**Your instructions**.
In the records below, find the lines that include "both" and copy each.

**Excerpted records**.
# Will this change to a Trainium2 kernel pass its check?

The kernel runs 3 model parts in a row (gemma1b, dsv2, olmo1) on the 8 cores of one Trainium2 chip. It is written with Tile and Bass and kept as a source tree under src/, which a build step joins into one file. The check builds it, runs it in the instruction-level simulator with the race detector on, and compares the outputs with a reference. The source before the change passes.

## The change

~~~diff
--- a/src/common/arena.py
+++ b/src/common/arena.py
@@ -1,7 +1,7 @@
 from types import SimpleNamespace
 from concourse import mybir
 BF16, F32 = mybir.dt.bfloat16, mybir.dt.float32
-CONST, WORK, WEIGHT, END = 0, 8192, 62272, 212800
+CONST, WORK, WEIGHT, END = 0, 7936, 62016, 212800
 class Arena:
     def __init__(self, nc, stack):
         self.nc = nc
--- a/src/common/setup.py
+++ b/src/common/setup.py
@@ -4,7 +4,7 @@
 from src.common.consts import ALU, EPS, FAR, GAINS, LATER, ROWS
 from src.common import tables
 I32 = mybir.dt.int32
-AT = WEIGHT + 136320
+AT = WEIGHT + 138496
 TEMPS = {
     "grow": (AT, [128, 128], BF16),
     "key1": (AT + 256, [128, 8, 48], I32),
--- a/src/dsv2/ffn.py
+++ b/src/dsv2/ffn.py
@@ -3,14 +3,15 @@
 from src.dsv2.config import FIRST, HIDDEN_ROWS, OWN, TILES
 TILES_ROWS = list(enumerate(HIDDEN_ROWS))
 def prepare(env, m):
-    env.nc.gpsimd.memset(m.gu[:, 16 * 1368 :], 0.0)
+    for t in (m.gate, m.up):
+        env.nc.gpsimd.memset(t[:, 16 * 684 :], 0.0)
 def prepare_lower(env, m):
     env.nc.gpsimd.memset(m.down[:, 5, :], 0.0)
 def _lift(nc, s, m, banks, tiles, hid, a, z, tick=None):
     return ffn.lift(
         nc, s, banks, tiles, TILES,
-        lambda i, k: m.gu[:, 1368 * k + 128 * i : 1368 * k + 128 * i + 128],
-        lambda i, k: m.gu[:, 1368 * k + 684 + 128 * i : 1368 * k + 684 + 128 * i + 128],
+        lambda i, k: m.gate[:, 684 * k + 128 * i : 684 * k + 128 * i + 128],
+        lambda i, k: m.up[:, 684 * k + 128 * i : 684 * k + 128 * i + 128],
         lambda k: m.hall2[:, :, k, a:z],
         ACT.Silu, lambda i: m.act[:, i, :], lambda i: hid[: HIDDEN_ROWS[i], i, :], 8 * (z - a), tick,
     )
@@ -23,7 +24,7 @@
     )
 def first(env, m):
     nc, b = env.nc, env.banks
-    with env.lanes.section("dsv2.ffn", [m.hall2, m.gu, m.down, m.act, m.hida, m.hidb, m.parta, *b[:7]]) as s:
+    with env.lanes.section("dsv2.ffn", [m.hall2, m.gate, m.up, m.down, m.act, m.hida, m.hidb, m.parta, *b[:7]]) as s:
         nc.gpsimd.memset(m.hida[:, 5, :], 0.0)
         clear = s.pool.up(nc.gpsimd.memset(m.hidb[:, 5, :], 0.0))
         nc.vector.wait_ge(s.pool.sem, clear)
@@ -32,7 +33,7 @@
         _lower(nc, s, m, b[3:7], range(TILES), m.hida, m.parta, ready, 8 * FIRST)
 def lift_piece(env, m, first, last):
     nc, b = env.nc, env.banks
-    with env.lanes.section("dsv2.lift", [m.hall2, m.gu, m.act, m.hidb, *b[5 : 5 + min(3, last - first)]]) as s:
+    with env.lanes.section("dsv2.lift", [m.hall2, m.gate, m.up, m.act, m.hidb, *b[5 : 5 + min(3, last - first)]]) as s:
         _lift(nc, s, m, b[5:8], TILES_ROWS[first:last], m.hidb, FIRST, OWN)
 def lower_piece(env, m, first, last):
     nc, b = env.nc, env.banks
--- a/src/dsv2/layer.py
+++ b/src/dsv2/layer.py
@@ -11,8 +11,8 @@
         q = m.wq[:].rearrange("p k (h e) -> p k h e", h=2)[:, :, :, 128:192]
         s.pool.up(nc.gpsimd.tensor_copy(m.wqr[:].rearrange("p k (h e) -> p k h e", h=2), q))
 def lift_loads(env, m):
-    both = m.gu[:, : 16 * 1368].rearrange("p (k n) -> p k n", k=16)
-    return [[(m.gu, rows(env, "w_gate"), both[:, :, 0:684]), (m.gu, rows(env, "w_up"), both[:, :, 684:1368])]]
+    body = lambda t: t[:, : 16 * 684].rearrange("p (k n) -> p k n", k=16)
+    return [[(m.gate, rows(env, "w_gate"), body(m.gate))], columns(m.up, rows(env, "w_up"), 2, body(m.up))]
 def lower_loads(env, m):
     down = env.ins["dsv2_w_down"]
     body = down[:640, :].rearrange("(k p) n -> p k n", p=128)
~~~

**Expected answer**.
-    both = m.gu[:, : 16 * 1368].rearrange("p (k n) -> p k n", k=16)
-    return [[(m.gu, rows(env, "w_gate"), both[:, :, 0:684]), (m.gu, rows(env, "w_up"), both[:, :, 684:1368])]]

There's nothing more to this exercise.